Work out the number of lines below containing the word "start" and give nothing besides it.

_AVAILABLE DATA_
╔══

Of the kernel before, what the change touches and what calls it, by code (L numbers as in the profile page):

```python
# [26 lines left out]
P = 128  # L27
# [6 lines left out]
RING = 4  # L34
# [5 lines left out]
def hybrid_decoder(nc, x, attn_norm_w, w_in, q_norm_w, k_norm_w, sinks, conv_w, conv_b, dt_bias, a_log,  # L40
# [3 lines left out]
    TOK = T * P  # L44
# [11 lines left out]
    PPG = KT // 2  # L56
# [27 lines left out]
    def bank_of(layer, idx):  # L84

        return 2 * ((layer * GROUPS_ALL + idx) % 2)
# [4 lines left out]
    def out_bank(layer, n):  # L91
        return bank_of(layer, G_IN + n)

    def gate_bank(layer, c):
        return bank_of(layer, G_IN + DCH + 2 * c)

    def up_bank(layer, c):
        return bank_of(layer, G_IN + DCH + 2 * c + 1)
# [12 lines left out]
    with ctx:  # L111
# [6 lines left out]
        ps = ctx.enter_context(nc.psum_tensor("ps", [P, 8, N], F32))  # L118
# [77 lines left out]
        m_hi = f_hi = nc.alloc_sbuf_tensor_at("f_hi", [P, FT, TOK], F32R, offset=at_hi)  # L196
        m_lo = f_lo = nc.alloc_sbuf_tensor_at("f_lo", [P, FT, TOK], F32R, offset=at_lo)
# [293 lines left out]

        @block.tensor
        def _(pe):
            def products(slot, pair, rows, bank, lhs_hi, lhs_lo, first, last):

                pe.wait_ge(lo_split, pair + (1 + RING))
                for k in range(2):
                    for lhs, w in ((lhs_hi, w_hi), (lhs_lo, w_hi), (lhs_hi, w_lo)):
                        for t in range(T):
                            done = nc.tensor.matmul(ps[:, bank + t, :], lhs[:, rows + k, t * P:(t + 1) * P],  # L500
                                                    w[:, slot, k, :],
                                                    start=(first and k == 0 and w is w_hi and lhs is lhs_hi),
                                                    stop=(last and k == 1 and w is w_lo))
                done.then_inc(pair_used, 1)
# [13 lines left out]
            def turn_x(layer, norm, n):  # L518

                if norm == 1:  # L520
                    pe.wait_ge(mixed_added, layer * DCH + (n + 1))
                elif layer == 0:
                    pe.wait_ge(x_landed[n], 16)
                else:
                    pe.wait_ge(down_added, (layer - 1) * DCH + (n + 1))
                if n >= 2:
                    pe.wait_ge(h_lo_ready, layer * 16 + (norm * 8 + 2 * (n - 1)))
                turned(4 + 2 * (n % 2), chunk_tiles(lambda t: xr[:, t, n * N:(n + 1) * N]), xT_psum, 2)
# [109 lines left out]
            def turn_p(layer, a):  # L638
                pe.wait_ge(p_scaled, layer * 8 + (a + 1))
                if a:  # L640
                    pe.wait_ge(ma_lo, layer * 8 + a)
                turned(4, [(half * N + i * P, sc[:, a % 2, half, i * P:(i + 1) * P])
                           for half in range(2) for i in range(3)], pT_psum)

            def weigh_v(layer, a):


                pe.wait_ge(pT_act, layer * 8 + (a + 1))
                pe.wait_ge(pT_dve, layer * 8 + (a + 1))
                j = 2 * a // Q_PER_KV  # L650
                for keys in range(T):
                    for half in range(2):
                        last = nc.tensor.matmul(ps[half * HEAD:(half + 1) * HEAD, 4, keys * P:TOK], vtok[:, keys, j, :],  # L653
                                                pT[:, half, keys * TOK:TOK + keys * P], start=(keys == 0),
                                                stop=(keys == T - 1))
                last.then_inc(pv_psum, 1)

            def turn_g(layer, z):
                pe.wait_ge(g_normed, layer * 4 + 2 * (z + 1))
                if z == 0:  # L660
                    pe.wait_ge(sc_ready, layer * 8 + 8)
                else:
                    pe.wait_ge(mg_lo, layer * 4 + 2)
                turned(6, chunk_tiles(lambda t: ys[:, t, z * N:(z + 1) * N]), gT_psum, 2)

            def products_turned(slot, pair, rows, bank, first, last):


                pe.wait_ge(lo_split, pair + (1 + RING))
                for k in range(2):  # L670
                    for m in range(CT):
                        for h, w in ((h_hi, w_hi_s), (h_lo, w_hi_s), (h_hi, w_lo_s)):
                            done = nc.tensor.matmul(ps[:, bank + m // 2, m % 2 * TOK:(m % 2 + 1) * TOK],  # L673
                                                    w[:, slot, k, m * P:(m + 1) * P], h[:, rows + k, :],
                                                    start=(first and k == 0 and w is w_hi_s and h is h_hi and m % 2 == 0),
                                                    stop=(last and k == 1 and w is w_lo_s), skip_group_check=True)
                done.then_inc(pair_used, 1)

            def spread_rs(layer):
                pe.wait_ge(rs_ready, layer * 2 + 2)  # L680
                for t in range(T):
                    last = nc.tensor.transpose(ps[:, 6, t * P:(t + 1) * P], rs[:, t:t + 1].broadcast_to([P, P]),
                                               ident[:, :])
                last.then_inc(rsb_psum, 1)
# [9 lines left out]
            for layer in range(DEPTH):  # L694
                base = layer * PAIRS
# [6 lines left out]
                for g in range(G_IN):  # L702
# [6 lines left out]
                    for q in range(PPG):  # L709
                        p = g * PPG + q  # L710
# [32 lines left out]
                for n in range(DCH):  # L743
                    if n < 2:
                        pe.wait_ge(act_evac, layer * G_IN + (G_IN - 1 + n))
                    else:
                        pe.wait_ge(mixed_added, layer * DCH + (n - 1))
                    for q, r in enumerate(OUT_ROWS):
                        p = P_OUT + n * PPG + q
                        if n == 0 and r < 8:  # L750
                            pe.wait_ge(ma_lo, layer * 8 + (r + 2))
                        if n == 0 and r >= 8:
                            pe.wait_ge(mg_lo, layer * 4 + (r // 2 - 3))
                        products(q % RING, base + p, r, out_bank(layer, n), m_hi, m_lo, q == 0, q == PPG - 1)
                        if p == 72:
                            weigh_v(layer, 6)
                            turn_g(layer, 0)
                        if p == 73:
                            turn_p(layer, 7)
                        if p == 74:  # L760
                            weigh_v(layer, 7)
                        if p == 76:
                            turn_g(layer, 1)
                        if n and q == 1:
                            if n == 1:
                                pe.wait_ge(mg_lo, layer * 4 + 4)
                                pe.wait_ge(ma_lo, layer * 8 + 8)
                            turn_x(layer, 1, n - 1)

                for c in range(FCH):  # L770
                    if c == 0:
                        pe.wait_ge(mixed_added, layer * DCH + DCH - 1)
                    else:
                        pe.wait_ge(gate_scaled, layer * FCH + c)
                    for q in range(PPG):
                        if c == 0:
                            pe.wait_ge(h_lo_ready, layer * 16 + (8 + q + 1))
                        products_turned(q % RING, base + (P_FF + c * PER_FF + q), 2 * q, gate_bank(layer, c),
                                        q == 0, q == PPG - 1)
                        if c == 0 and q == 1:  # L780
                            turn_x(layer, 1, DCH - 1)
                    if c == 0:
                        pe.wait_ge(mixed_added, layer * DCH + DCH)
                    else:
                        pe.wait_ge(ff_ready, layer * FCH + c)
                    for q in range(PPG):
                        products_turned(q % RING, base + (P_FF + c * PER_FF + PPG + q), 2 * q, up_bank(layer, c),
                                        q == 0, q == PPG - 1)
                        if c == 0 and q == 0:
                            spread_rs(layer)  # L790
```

╚══

_FINISHED EXERCISE_
3